- **AIM OF THE TASK**:
Sift the material for lines containing "bias", and return them.

|---|

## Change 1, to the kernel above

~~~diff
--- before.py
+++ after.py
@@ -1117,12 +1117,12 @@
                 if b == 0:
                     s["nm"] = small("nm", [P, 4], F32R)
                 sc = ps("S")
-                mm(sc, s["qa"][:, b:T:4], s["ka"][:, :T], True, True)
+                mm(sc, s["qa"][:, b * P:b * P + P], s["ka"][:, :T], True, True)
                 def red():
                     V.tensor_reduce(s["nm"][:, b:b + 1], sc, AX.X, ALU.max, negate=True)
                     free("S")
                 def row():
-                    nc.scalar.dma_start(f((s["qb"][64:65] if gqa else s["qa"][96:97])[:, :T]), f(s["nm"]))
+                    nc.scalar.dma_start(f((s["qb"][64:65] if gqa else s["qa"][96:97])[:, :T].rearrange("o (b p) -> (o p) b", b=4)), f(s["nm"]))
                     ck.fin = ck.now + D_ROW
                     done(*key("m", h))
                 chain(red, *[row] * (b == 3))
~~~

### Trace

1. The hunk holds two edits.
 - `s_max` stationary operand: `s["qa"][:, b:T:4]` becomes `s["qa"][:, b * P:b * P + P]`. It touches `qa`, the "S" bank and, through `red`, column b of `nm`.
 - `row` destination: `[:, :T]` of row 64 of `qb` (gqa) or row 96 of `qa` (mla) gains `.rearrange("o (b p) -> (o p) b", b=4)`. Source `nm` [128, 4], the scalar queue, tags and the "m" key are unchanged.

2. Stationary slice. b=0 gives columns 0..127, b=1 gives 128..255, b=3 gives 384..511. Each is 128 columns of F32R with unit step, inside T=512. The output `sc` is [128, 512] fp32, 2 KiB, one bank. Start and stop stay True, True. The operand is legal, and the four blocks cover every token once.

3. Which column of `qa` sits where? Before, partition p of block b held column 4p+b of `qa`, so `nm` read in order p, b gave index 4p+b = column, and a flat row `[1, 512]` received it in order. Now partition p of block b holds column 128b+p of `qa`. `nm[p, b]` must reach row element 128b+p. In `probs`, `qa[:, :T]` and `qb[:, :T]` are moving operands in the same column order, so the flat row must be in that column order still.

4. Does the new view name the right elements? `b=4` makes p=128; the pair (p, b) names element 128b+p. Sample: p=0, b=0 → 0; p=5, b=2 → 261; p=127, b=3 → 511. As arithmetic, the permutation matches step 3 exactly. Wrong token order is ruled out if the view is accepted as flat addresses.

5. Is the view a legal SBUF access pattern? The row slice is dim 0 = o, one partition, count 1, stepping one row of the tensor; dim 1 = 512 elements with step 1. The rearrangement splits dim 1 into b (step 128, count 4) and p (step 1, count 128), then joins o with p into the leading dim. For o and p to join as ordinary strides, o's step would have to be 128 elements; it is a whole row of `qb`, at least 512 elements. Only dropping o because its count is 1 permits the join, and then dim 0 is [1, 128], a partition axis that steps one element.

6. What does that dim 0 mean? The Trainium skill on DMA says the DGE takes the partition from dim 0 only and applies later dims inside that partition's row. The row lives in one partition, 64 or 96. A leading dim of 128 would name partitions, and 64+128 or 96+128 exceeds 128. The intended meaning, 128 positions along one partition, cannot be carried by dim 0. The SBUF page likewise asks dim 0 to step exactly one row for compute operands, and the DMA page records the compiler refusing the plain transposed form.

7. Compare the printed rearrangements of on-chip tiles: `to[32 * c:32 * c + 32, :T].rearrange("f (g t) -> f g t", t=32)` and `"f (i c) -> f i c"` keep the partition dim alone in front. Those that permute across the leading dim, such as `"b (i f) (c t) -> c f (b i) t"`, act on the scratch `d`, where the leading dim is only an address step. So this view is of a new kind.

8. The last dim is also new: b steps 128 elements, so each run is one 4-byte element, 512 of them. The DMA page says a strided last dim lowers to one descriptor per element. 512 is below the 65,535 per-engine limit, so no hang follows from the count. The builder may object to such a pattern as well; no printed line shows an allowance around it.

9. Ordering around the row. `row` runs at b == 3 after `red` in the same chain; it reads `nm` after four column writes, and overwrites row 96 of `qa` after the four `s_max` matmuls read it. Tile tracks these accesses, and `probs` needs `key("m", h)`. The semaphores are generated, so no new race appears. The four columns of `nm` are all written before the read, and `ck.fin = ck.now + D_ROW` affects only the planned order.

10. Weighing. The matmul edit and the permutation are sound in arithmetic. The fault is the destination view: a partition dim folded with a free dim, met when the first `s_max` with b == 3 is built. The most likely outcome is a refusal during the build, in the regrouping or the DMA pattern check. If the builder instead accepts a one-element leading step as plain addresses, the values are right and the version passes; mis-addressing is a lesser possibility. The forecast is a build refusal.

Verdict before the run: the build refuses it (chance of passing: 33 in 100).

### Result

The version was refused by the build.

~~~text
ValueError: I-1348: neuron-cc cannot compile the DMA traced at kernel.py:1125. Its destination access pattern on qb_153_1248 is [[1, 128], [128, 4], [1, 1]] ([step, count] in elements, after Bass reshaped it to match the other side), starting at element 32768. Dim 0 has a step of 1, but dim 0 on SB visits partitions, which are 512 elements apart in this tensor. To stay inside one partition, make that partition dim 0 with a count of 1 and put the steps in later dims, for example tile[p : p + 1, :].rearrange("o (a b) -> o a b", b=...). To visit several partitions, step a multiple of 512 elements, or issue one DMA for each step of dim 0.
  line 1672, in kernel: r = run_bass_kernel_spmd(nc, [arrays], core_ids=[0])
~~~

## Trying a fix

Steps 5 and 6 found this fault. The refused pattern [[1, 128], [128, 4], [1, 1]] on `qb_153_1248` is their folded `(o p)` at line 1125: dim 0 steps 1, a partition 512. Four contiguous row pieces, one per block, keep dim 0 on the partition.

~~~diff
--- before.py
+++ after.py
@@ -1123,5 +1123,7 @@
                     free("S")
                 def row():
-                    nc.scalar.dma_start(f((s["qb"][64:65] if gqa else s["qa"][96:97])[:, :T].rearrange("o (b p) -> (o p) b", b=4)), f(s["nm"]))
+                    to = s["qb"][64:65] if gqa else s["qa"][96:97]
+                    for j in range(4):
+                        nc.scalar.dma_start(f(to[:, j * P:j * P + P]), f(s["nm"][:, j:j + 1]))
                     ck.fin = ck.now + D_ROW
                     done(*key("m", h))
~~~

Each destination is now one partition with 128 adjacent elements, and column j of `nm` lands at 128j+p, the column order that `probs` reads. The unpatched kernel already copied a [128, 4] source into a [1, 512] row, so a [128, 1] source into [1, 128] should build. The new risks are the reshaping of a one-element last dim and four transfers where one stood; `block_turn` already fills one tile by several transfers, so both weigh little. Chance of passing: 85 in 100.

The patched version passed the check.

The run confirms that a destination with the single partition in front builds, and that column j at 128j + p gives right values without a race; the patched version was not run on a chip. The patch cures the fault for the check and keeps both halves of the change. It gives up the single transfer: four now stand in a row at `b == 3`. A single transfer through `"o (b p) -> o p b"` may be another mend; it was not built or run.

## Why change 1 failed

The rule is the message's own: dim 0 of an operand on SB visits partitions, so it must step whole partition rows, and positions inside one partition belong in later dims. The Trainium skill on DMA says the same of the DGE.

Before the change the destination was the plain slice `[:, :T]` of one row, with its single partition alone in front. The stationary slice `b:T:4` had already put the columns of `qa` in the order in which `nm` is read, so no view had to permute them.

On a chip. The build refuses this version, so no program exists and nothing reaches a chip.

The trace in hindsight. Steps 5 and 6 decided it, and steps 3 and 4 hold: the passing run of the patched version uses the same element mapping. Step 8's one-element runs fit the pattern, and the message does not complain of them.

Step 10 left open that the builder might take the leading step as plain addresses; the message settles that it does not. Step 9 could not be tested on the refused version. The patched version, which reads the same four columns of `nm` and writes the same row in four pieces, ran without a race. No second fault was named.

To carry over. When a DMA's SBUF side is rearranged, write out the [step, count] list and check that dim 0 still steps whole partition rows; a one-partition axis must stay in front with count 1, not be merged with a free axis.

|---|

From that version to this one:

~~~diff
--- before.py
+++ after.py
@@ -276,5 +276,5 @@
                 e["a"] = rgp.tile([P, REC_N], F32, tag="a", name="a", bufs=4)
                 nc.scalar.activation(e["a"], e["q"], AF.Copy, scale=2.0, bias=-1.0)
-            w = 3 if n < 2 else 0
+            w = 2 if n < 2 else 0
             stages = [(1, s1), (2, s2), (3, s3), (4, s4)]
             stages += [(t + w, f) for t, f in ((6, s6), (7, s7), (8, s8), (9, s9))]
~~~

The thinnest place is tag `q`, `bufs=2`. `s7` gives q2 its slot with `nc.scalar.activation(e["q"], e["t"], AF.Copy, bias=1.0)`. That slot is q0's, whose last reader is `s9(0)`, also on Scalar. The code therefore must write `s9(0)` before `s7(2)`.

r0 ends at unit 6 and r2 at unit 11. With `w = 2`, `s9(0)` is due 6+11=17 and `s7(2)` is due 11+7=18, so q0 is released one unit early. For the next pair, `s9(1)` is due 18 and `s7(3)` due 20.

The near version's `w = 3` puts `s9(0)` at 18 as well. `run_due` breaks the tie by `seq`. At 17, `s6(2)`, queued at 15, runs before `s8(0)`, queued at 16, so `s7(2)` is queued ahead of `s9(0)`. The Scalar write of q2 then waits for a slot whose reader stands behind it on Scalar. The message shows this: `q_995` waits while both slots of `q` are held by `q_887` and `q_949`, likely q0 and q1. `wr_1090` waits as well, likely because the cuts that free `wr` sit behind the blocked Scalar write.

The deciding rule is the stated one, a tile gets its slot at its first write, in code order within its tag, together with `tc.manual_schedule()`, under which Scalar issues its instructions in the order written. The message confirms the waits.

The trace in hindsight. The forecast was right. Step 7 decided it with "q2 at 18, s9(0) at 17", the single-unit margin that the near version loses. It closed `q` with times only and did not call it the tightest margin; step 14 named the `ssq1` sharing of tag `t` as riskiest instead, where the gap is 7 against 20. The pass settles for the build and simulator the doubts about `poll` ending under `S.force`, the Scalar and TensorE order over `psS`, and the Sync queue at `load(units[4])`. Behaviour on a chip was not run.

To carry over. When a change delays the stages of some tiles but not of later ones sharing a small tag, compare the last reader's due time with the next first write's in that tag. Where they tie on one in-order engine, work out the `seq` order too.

|---|

- **RESPONSE TO THIS EXERCISE**:
                 nc.scalar.activation(e["a"], e["q"], AF.Copy, scale=2.0, bias=-1.0)
The thinnest place is tag `q`, `bufs=2`. `s7` gives q2 its slot with `nc.scalar.activation(e["q"], e["t"], AF.Copy, bias=1.0)`. That slot is q0's, whose last reader is `s9(0)`, also on Scalar. The code therefore must write `s9(0)` before `s7(2)`.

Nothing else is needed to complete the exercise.